> _Work task_
Repeat exactly the lines from the start of the material below up to and including the "- Hunk 3 puts" line.
Supplied information section start
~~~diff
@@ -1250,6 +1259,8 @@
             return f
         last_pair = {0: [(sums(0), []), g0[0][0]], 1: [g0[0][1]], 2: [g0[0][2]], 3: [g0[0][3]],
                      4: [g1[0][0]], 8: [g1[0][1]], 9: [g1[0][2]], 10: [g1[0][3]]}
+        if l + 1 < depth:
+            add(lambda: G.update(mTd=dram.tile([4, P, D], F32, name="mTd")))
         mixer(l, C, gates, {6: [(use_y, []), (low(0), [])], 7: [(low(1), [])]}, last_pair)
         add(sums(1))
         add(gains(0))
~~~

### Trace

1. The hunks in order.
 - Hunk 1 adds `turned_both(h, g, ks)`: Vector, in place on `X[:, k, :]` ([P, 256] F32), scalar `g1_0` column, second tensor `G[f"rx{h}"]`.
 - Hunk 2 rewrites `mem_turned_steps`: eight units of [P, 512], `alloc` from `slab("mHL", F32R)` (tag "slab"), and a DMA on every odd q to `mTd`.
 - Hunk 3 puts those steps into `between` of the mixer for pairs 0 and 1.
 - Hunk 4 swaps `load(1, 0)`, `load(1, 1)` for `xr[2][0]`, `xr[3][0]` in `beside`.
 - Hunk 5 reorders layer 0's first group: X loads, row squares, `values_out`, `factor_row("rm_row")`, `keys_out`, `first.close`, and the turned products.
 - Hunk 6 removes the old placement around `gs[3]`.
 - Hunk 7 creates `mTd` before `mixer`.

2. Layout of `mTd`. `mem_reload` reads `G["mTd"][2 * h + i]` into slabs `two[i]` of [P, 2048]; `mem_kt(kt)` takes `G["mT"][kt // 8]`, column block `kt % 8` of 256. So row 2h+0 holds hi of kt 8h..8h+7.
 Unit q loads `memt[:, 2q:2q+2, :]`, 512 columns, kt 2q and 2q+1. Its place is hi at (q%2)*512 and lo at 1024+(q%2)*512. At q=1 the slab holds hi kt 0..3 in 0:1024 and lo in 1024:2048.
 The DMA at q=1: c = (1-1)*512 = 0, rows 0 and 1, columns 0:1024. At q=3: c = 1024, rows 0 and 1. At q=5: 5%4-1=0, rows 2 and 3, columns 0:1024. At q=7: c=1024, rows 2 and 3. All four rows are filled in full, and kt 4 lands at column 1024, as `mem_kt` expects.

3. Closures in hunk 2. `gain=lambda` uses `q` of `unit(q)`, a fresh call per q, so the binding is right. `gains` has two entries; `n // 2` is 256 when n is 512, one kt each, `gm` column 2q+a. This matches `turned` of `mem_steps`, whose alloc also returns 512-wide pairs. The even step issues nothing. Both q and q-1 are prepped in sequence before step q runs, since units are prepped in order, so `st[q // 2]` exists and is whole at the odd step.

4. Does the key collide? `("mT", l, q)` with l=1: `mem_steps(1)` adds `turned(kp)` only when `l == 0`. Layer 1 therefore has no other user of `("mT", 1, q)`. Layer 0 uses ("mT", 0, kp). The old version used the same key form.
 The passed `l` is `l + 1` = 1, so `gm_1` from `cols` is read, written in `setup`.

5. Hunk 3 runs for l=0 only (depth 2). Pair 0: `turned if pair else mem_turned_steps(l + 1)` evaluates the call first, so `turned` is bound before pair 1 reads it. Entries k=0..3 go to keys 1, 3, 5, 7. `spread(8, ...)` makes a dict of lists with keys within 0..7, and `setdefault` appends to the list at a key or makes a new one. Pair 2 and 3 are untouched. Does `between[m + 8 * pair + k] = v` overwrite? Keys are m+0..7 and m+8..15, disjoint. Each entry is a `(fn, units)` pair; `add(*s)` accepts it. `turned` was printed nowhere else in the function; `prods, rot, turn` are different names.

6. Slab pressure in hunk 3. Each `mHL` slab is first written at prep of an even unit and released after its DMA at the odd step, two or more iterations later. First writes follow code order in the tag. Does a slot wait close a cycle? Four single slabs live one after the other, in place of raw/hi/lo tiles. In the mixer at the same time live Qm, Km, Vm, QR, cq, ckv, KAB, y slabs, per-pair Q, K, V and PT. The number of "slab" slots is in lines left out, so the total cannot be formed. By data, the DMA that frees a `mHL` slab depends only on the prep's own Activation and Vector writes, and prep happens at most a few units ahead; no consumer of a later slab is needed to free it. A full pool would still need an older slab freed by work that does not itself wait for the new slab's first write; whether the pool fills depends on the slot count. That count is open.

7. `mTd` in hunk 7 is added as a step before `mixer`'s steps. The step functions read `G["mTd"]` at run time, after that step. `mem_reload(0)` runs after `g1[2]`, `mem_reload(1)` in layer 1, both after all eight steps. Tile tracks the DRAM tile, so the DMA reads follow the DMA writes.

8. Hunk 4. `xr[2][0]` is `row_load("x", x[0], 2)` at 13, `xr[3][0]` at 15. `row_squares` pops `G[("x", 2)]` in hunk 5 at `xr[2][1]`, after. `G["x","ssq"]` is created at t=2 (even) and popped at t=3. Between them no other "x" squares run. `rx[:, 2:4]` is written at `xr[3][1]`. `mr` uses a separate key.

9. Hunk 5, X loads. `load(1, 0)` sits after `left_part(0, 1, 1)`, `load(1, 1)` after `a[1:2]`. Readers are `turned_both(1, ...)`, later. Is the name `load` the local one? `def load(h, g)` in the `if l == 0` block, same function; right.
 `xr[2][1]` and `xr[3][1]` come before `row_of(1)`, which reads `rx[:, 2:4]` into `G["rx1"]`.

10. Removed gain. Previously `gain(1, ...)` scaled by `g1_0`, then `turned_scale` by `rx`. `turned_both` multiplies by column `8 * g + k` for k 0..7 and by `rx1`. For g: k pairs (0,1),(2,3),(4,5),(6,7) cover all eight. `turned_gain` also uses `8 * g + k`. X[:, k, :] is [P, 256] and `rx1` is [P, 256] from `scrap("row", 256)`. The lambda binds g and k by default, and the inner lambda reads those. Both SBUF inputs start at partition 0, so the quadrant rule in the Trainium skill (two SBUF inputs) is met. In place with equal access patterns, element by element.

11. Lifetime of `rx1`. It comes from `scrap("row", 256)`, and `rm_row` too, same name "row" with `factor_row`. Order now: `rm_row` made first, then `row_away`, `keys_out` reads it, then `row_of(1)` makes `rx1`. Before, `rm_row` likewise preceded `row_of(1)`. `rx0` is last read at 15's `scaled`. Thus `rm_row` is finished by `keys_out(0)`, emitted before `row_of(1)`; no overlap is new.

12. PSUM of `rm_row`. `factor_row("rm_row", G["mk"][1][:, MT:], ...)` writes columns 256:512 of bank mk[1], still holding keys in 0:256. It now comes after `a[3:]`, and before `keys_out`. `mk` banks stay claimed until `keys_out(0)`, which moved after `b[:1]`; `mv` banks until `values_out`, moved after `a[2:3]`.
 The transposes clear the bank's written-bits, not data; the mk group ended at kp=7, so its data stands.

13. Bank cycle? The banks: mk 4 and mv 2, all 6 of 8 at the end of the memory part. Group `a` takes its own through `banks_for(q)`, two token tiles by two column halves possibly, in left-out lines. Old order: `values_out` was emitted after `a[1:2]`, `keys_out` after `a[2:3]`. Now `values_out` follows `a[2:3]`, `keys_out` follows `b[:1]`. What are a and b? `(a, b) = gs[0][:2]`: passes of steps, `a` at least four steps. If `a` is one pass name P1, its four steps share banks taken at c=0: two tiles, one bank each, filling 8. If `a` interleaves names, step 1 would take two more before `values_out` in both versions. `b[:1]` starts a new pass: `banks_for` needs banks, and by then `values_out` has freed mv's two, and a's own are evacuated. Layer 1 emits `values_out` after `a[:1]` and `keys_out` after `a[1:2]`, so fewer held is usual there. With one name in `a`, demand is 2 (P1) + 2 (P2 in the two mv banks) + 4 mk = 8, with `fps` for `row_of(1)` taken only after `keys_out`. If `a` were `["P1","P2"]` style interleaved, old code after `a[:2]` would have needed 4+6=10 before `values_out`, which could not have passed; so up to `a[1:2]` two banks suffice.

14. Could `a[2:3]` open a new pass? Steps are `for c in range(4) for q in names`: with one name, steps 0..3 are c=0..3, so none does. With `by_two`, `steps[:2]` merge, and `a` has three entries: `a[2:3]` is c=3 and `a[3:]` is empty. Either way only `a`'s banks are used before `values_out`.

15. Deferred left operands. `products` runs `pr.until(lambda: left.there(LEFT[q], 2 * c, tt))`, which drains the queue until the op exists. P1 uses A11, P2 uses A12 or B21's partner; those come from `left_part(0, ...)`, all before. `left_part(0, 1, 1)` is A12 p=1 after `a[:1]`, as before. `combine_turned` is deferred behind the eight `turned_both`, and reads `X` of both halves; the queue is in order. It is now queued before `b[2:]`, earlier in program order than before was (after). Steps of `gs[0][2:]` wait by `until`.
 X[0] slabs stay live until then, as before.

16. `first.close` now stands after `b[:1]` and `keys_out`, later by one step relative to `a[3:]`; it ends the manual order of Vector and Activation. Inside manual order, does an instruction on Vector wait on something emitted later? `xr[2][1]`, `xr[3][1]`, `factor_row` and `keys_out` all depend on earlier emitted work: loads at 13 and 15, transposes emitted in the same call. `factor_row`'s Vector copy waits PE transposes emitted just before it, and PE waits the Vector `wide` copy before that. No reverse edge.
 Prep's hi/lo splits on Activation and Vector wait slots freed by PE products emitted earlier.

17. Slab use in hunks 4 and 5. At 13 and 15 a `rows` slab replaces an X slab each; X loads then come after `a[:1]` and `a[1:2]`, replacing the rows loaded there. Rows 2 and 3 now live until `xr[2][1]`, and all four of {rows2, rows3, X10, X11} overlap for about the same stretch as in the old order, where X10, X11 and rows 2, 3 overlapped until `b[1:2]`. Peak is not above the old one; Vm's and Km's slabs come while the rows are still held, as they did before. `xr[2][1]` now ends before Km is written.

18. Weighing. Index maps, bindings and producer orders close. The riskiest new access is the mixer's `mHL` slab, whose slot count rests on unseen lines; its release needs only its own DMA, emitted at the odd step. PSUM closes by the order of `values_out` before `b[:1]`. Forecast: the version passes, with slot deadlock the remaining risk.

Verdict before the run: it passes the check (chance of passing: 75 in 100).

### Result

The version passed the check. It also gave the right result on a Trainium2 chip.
Supplied information section end
> _Output_
~~~diff
@@ -1250,6 +1259,8 @@
             return f
         last_pair = {0: [(sums(0), []), g0[0][0]], 1: [g0[0][1]], 2: [g0[0][2]], 3: [g0[0][3]],
                      4: [g1[0][0]], 8: [g1[0][1]], 9: [g1[0][2]], 10: [g1[0][3]]}
+        if l + 1 < depth:
+            add(lambda: G.update(mTd=dram.tile([4, P, D], F32, name="mTd")))
         mixer(l, C, gates, {6: [(use_y, []), (low(0), [])], 7: [(low(1), [])]}, last_pair)
         add(sums(1))
         add(gains(0))
~~~

### Trace

1. The hunks in order.
 - Hunk 1 adds `turned_both(h, g, ks)`: Vector, in place on `X[:, k, :]` ([P, 256] F32), scalar `g1_0` column, second tensor `G[f"rx{h}"]`.
 - Hunk 2 rewrites `mem_turned_steps`: eight units of [P, 512], `alloc` from `slab("mHL", F32R)` (tag "slab"), and a DMA on every odd q to `mTd`.
 - Hunk 3 puts those steps into `between` of the mixer for pairs 0 and 1.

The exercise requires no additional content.